What you will do » When the line containing "before | after |" appears in the entries below, begin printing there and stop after the line containing "- The ends of"; print each of those lines exactly and no other line.

[Saved entries]
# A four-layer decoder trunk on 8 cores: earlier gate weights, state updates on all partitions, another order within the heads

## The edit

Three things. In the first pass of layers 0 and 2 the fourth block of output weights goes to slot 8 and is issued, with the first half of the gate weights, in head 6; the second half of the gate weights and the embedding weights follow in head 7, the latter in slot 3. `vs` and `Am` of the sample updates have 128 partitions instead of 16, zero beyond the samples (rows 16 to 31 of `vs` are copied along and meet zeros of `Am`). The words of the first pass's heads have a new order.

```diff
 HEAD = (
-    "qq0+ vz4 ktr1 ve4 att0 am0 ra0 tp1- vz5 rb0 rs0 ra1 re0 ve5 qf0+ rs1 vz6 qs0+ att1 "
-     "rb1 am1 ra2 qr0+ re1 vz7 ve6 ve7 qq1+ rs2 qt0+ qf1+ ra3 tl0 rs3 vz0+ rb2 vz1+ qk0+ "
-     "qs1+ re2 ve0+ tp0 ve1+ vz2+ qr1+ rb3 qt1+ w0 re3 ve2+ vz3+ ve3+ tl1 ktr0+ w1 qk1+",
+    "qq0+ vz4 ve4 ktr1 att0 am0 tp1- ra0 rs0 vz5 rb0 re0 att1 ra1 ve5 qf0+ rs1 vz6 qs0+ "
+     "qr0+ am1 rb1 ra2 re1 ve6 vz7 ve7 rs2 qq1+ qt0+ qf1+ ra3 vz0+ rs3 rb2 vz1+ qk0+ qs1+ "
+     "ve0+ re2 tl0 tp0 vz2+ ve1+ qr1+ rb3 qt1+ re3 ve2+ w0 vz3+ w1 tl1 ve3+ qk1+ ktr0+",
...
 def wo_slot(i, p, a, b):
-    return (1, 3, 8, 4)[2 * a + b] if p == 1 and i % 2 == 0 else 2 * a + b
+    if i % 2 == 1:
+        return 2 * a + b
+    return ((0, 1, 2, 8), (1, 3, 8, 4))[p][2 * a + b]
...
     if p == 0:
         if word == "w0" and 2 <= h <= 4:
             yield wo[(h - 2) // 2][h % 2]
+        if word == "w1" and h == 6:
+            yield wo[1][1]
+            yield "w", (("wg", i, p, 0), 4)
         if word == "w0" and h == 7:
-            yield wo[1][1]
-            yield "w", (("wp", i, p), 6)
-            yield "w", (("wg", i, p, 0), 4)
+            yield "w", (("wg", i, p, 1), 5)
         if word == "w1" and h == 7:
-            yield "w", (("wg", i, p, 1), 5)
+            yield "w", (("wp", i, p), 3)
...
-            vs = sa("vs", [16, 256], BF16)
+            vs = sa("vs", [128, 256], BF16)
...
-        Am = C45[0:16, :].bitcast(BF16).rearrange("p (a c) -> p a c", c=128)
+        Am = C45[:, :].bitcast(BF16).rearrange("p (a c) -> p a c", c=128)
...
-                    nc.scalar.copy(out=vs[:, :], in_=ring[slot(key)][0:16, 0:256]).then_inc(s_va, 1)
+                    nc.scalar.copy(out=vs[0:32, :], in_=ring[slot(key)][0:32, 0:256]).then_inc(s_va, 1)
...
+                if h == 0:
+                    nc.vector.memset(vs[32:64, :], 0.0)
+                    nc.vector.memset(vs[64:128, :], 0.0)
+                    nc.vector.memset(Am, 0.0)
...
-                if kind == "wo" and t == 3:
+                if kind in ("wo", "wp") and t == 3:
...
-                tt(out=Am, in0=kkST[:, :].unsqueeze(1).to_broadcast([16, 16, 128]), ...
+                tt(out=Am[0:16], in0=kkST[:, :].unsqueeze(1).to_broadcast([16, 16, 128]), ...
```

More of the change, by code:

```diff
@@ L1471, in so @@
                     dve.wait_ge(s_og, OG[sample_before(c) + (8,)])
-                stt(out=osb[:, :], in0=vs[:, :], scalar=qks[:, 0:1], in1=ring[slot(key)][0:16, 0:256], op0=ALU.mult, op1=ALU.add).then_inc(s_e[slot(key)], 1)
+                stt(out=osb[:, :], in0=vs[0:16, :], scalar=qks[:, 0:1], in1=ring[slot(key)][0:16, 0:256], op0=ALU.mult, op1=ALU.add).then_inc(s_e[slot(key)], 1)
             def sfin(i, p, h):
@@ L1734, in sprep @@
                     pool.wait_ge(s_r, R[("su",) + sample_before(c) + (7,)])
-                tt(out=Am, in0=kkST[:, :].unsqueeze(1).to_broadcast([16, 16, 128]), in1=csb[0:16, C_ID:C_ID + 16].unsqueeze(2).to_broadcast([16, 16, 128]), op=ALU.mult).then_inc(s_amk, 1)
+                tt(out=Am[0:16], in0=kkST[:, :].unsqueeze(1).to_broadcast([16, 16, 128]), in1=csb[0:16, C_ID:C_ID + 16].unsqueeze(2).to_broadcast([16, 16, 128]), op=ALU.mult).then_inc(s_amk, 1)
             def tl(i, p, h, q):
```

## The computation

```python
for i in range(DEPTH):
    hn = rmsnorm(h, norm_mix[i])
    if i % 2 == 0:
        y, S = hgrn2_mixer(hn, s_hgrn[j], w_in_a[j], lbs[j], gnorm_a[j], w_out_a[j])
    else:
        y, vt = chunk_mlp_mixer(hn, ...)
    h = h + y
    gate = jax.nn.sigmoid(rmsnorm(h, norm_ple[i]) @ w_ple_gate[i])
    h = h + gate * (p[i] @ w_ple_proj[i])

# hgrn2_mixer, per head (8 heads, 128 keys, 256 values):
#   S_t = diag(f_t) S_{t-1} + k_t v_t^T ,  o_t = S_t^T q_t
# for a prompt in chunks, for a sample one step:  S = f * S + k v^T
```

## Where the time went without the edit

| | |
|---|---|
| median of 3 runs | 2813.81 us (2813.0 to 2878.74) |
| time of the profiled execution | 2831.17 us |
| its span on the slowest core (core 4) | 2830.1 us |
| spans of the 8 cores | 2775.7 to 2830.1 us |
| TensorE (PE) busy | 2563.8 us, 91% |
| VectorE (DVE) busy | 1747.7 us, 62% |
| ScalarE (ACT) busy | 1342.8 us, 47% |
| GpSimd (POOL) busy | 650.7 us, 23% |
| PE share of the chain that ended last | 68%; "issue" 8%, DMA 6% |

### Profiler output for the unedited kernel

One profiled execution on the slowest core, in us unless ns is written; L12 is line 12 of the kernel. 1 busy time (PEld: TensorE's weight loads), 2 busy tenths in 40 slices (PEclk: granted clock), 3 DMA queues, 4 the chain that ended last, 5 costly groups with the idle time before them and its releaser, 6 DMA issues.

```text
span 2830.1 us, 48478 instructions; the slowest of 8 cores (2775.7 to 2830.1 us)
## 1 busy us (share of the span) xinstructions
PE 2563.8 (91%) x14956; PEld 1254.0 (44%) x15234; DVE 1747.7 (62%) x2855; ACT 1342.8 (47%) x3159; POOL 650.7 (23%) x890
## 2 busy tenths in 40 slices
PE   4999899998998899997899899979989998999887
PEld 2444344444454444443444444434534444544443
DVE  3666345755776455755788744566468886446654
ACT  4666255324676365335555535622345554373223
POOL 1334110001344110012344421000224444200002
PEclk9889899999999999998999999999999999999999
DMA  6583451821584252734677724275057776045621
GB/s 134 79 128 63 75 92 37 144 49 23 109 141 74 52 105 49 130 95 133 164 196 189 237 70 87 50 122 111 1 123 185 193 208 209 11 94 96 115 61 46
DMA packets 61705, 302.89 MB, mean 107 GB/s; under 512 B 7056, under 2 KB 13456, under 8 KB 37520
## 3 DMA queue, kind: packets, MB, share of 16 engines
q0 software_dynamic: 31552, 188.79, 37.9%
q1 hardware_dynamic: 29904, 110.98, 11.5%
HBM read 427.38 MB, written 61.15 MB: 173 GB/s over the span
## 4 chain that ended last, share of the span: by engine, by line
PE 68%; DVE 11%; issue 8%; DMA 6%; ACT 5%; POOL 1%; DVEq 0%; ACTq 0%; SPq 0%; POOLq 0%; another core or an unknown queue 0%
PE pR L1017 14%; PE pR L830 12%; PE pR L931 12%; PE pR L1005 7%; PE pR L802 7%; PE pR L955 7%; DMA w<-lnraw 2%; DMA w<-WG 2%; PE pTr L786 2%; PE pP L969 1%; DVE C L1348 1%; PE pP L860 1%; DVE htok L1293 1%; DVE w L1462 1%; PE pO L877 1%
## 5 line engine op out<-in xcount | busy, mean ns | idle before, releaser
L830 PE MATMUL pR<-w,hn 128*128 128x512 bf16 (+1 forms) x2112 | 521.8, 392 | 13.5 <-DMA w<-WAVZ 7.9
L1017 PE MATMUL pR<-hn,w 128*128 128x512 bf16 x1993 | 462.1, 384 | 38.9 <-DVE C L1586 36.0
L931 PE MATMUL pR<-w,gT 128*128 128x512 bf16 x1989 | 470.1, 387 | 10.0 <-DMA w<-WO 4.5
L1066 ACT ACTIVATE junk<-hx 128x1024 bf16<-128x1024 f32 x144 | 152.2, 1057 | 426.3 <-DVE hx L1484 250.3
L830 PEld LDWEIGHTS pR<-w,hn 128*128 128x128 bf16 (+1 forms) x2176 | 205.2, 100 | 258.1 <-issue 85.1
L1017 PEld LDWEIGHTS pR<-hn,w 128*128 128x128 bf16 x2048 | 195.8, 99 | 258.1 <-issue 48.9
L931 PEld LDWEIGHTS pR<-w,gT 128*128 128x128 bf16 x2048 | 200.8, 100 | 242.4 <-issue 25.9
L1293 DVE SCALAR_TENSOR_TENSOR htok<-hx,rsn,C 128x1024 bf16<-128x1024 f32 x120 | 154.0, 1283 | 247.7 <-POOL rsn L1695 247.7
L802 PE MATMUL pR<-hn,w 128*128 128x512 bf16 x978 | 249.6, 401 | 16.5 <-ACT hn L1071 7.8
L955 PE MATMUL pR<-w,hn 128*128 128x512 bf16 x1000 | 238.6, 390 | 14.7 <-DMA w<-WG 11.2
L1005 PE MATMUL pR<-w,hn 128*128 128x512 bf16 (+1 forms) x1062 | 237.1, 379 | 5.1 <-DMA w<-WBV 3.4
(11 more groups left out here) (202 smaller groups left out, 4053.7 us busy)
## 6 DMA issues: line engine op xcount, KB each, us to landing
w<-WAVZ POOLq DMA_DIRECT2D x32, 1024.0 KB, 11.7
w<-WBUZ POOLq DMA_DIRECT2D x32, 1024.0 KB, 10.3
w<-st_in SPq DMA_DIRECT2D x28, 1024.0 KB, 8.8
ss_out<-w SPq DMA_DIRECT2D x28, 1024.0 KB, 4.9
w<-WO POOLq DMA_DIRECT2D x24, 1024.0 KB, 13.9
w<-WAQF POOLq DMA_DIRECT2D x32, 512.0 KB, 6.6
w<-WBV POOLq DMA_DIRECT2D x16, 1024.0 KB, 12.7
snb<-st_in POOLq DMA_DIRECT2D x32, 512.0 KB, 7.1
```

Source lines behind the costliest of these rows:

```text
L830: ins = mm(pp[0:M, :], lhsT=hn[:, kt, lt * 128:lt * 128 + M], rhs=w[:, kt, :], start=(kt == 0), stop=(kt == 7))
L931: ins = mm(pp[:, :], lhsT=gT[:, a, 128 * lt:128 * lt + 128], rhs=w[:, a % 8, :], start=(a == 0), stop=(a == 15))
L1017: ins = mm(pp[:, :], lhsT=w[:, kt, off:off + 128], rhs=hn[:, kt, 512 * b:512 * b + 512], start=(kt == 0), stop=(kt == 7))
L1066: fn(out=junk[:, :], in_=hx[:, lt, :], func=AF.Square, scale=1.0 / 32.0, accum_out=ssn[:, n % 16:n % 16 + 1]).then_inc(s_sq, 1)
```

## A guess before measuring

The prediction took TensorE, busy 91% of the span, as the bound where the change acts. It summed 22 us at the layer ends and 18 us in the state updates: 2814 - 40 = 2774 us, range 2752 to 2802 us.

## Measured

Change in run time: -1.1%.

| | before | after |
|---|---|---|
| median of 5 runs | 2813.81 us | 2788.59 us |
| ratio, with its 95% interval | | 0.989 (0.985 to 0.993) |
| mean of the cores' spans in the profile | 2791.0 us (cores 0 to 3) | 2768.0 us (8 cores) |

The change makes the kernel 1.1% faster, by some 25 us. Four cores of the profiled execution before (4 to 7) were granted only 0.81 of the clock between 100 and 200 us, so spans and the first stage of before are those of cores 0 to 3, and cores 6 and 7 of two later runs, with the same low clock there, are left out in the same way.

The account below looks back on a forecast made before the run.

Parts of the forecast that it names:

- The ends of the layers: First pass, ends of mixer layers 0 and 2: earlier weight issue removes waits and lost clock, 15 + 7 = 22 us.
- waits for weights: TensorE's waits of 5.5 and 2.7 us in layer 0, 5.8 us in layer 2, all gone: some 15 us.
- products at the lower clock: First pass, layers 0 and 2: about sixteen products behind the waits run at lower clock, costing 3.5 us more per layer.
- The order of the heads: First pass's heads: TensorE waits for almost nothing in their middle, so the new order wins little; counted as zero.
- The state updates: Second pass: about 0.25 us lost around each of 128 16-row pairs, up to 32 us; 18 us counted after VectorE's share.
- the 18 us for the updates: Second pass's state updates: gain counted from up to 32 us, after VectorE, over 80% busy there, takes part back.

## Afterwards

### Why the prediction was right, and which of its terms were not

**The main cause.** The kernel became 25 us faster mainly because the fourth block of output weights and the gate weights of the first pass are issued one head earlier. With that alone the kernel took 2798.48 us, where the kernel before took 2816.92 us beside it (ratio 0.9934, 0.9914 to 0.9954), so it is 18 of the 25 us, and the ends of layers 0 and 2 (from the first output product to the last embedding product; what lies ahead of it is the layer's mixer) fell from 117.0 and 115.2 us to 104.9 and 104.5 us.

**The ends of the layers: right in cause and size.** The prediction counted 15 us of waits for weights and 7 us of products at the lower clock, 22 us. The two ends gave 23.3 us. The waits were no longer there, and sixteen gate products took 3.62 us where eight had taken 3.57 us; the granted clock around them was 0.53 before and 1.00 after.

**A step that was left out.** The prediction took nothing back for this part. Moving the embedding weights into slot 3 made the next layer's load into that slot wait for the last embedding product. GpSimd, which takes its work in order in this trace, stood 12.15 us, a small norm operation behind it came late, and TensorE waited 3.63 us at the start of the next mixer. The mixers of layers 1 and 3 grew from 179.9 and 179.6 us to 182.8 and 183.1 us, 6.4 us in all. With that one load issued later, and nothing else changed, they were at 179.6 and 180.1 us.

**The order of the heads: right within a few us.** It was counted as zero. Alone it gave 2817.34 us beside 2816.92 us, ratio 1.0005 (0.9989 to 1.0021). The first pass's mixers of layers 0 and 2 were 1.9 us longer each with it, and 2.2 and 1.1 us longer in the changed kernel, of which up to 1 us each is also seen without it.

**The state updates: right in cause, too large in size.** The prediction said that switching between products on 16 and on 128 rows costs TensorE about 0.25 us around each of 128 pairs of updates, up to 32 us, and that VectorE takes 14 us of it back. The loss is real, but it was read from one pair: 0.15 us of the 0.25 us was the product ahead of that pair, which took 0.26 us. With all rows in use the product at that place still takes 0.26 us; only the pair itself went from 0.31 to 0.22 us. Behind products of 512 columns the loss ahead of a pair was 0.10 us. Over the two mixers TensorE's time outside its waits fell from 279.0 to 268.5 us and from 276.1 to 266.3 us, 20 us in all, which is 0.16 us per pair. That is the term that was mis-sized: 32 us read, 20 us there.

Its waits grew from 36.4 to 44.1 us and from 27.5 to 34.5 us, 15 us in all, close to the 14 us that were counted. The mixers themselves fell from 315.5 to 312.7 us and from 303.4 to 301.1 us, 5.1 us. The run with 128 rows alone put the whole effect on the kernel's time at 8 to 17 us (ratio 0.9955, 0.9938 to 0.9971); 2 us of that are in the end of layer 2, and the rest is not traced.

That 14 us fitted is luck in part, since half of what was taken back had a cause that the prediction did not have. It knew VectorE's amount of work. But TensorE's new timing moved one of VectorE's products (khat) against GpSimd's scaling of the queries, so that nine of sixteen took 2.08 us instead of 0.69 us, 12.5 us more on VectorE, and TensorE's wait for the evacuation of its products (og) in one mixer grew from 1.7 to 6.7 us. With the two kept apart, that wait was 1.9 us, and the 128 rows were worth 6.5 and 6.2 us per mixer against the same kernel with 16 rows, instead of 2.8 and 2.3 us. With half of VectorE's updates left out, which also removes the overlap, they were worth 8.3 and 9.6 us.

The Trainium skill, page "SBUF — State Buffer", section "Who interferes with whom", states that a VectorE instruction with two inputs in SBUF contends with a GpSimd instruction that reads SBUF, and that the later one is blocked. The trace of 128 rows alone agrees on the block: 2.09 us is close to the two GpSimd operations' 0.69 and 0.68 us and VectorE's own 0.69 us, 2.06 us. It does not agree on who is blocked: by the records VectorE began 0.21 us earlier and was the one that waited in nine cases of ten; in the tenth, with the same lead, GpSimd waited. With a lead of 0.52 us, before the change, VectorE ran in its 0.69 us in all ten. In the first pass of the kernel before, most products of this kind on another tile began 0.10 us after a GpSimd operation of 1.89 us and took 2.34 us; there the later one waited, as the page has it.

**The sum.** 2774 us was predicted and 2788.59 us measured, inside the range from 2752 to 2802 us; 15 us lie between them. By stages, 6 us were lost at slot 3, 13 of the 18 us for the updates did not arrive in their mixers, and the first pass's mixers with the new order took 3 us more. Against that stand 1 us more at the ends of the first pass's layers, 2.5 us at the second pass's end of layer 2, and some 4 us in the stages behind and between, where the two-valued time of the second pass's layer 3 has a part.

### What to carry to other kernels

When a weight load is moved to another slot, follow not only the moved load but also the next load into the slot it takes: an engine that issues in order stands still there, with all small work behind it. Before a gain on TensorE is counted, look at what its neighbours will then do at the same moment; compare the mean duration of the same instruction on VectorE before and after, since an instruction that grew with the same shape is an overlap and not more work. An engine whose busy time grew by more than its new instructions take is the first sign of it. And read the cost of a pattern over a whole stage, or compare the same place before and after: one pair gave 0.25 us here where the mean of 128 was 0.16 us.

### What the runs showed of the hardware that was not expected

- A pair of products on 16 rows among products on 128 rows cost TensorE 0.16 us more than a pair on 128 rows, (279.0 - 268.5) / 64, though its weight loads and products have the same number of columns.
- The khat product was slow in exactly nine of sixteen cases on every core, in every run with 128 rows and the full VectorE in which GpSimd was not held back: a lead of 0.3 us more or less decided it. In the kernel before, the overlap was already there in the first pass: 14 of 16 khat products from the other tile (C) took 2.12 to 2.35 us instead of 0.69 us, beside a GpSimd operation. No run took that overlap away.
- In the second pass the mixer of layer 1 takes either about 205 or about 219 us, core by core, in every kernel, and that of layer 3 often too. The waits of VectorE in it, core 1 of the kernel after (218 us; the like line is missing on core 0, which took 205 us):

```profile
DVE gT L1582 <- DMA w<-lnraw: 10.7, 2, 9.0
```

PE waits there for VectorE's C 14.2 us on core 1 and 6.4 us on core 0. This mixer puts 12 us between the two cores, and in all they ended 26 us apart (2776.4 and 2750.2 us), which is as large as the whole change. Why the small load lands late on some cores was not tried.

Exercise response »
| | before | after |
|---|---|---|
| median of 5 runs | 2813.81 us | 2788.59 us |
| ratio, with its 95% interval | | 0.989 (0.985 to 0.993) |
| mean of the cores' spans in the profile | 2791.0 us (cores 0 to 3) | 2768.0 us (8 cores) |

The change makes the kernel 1.1% faster, by some 25 us. Four cores of the profiled execution before (4 to 7) were granted only 0.81 of the clock between 100 and 200 us, so spans and the first stage of before are those of cores 0 to 3, and cores 6 and 7 of two later runs, with the same low clock there, are left out in the same way.

The account below looks back on a forecast made before the run.

Parts of the forecast that it names:

- The ends of the layers: First pass, ends of mixer layers 0 and 2: earlier weight issue removes waits and lost clock, 15 + 7 = 22 us.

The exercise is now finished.